+++ Supplied material +++

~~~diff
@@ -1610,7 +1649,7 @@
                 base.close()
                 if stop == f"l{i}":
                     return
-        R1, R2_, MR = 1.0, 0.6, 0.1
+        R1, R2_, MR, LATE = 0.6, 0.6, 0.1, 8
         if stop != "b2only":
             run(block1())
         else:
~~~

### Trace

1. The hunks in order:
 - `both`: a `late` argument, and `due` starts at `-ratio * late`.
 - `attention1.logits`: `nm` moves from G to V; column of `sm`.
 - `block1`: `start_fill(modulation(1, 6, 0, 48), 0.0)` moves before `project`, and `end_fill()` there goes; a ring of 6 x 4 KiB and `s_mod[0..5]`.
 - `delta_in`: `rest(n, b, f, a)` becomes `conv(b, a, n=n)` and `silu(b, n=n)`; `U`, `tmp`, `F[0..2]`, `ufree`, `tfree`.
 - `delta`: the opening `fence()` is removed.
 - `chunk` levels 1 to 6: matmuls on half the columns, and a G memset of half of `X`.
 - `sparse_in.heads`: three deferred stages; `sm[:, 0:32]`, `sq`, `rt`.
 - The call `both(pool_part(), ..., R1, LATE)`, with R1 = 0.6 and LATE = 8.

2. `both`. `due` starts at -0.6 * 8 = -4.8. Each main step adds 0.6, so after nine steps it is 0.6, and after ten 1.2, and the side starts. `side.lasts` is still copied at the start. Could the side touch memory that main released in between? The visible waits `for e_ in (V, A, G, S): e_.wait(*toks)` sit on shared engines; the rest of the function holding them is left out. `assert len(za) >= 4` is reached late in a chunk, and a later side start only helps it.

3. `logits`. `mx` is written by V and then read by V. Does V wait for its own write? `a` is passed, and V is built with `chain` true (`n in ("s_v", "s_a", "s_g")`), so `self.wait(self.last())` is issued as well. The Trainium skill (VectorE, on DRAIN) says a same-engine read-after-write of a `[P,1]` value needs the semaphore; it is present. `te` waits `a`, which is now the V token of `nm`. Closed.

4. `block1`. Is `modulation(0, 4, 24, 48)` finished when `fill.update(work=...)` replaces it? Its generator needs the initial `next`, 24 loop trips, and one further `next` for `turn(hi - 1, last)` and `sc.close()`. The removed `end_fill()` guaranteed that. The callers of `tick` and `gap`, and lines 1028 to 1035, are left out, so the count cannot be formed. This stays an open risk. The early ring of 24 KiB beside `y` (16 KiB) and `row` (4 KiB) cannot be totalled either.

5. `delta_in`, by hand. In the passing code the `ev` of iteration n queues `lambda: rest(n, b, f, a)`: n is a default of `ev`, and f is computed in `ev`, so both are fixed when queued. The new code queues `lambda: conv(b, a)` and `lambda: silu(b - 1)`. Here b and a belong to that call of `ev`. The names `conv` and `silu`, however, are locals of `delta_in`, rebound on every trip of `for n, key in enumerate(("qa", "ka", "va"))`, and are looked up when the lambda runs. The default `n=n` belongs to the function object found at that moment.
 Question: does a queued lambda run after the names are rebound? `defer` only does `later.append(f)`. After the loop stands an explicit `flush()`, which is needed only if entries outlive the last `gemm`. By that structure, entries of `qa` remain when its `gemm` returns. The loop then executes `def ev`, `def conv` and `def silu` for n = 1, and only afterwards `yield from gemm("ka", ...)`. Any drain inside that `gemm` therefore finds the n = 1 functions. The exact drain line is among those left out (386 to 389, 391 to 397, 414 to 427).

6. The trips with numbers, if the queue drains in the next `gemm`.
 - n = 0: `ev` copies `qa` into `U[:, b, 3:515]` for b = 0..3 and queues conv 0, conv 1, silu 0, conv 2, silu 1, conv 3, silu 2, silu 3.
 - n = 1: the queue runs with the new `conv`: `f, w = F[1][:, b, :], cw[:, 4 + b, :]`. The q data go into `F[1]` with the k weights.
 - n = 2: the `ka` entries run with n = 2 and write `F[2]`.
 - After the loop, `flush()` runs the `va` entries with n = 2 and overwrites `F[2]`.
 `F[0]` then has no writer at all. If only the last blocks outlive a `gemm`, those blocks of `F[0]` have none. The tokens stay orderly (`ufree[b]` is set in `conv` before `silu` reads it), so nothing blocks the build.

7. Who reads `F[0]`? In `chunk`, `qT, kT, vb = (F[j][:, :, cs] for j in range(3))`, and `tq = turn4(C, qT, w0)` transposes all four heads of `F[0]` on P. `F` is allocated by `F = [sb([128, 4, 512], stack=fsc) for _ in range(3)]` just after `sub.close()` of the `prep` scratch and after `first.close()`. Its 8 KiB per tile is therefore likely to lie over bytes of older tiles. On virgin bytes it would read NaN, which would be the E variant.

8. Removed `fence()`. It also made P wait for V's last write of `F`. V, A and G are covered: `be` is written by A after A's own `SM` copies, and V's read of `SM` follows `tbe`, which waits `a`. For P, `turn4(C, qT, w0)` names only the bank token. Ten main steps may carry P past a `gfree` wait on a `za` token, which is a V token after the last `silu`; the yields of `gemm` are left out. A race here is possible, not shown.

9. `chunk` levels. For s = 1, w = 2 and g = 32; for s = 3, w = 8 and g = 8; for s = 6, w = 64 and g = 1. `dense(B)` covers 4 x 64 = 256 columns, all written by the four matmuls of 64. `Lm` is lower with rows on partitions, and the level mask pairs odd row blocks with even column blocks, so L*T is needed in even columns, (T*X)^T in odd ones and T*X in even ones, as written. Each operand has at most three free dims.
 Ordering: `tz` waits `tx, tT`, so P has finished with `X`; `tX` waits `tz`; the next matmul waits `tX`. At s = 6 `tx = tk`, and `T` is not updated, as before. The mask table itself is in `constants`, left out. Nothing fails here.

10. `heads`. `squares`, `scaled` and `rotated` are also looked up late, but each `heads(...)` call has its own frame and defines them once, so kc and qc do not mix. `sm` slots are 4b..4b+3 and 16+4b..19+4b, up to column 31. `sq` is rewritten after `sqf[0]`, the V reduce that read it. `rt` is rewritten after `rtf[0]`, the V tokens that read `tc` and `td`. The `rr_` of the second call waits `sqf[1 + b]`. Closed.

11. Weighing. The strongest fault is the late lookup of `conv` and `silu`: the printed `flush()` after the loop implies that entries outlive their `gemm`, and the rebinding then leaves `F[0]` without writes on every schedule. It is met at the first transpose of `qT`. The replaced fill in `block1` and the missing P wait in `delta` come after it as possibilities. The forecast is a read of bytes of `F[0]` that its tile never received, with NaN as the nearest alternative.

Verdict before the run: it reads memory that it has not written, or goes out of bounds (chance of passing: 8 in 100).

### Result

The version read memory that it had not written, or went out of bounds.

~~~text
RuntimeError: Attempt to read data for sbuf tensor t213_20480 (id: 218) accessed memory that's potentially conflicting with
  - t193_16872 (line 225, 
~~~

+++

What is expected: For each line of the entries that holds the word "data", pull that line out.

Task output:
 - n = 1: the queue runs with the new `conv`: `f, w = F[1][:, b, :], cw[:, 4 + b, :]`. The q data go into `F[1]` with the k weights.
RuntimeError: Attempt to read data for sbuf tensor t213_20480 (id: 218) accessed memory that's potentially conflicting with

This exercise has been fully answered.